(INFORMATION SUPPLIED)

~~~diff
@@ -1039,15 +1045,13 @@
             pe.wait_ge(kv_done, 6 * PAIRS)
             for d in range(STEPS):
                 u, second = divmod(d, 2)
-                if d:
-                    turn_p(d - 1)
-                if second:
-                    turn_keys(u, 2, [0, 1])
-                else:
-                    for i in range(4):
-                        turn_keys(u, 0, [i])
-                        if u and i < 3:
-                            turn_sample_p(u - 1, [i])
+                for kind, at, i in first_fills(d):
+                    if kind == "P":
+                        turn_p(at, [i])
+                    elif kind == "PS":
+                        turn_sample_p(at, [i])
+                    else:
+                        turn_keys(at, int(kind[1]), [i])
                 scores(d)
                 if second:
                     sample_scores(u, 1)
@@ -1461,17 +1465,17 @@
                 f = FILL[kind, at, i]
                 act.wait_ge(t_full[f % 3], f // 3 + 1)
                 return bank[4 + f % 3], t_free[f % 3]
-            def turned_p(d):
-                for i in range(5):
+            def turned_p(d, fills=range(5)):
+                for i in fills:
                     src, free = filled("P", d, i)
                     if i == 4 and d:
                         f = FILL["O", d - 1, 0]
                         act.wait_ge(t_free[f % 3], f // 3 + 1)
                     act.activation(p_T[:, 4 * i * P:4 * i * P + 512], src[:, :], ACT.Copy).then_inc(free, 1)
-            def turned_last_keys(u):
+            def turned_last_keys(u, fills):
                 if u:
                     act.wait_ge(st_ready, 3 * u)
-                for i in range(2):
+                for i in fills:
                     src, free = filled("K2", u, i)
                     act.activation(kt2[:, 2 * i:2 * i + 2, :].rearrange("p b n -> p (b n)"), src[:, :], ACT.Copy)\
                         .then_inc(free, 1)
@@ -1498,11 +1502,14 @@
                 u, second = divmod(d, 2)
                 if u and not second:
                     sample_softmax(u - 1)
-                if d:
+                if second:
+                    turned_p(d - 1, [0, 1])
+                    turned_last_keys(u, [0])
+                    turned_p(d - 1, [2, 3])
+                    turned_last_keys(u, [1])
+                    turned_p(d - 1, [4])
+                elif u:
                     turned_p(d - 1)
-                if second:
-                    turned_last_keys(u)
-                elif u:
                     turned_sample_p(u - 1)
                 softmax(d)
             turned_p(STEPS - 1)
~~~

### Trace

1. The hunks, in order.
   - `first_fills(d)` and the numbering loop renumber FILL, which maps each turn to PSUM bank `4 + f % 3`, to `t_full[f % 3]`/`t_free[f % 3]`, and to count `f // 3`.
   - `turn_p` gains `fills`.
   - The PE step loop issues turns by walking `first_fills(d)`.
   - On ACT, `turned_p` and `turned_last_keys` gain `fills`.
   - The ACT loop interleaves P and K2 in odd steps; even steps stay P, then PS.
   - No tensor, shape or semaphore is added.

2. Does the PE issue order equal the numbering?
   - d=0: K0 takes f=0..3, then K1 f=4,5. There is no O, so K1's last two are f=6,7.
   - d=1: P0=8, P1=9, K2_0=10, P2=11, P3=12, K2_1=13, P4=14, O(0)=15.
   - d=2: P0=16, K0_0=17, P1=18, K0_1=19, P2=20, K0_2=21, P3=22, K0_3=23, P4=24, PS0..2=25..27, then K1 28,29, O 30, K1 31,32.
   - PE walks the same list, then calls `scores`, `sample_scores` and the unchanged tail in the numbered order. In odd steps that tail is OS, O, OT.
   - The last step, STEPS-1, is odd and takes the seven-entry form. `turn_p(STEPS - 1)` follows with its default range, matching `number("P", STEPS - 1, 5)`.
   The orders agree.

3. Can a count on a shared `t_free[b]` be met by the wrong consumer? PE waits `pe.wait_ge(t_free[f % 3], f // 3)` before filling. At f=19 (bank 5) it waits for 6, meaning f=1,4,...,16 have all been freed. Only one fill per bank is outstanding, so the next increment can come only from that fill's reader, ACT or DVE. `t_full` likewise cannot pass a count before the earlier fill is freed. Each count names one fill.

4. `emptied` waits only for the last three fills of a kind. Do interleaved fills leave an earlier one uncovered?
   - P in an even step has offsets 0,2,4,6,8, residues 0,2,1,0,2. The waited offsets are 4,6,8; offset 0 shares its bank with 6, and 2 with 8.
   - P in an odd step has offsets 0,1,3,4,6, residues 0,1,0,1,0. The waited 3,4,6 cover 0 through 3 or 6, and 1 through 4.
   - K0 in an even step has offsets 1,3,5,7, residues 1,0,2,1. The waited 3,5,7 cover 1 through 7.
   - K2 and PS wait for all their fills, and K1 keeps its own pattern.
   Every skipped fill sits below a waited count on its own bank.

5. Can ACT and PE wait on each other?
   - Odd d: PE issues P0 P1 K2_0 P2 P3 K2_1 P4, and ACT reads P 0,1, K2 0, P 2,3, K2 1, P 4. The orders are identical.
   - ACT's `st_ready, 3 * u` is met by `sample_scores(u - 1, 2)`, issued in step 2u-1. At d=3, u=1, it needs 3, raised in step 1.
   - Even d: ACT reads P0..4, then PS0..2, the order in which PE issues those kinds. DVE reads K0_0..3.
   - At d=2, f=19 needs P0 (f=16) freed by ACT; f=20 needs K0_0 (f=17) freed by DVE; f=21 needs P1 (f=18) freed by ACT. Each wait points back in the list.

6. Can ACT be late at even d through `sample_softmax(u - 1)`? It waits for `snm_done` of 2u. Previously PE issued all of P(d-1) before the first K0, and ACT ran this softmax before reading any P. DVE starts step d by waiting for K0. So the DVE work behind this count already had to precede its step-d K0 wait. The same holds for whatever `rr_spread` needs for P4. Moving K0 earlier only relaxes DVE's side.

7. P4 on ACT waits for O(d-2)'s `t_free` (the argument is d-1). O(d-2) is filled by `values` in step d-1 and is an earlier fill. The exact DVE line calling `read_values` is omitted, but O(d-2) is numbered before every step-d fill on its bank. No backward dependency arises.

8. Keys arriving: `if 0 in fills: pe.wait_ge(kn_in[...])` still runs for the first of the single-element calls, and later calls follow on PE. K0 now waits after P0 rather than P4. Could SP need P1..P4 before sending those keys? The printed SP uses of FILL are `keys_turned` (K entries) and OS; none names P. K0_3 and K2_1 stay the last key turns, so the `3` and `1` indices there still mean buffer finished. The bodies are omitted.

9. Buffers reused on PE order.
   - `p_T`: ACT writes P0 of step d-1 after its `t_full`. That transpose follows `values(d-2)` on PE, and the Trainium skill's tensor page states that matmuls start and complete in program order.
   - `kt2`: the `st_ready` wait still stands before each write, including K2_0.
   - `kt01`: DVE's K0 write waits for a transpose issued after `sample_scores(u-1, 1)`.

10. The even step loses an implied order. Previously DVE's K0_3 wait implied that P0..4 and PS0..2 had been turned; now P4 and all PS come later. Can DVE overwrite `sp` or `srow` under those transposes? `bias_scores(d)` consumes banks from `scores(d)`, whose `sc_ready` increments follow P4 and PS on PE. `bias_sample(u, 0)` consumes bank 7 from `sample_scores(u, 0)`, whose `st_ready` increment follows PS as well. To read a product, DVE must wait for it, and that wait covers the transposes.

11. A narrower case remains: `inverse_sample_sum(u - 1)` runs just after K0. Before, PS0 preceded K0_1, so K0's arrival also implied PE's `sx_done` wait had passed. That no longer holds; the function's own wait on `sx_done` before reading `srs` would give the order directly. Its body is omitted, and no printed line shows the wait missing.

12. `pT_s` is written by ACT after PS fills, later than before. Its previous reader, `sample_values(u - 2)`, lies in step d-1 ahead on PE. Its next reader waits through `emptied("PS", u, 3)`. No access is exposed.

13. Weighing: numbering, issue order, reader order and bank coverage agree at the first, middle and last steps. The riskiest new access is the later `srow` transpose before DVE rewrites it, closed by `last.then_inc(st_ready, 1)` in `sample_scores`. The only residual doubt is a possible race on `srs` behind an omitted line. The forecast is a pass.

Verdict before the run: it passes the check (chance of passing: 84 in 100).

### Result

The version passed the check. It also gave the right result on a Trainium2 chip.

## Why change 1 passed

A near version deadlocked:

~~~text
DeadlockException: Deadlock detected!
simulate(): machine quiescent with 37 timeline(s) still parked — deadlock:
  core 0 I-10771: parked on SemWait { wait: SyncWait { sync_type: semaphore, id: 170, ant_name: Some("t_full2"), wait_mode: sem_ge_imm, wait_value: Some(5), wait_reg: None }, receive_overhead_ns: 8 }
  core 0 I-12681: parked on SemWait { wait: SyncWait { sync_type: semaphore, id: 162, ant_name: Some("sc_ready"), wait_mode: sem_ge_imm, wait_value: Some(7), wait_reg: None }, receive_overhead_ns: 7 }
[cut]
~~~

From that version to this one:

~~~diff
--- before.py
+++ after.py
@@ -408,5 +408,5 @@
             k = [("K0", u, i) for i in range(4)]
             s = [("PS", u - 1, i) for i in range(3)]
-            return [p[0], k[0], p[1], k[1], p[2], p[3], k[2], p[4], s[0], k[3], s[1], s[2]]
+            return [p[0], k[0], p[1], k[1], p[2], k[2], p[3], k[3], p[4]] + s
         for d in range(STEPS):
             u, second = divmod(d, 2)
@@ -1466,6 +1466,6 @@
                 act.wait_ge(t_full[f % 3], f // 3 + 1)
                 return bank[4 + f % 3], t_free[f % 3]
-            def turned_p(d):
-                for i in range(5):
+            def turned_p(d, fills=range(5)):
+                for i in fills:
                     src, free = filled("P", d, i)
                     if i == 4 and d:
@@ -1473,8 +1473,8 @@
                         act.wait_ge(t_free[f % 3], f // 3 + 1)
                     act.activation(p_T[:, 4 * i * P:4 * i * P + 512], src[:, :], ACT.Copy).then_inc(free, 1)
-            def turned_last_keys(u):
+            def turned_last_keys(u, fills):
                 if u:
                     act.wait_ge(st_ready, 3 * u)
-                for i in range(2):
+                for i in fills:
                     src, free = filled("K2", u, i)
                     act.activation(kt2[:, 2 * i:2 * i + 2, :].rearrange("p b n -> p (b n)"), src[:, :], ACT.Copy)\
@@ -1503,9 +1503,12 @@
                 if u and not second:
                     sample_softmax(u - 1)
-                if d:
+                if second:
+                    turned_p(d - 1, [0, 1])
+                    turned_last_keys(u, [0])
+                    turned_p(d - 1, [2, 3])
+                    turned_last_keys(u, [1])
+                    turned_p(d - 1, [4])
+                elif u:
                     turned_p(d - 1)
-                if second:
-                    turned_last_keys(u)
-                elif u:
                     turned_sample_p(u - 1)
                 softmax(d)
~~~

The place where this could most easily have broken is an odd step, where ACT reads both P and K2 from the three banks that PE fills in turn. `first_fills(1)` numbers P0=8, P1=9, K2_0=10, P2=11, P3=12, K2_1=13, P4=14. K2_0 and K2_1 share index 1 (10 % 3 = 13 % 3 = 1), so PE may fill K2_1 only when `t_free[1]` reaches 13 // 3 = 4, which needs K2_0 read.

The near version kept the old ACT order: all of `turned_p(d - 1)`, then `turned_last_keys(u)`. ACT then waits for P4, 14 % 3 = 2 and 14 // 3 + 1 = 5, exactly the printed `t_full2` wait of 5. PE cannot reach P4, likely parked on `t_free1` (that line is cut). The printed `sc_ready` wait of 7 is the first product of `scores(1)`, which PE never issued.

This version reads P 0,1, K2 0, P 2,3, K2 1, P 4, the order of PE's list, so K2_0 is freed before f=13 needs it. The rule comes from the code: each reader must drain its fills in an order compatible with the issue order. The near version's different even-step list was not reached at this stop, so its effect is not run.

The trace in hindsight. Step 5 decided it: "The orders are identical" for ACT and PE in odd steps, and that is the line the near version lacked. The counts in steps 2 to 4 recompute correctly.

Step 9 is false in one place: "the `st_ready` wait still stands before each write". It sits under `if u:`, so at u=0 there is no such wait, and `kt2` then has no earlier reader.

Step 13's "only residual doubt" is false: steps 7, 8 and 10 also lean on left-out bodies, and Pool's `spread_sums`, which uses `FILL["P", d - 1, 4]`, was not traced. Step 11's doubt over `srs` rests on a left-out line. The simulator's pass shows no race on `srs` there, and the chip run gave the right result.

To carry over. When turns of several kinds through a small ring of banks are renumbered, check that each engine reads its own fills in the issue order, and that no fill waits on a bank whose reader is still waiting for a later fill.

(End INFORMATION SUPPLIED)

» WHAT YOU SHOULD DO
Keep both end lines and retype everything in the records above from the line containing "- Odd d: PE" through the line containing "raised in step 1.", exactly, with nothing else.

» TASK RESULT
   - Odd d: PE issues P0 P1 K2_0 P2 P3 K2_1 P4, and ACT reads P 0,1, K2 0, P 2,3, K2 1, P 4. The orders are identical.
   - ACT's `st_ready, 3 * u` is met by `sample_scores(u - 1, 2)`, issued in step 2u-1. At d=3, u=1, it needs 3, raised in step 1.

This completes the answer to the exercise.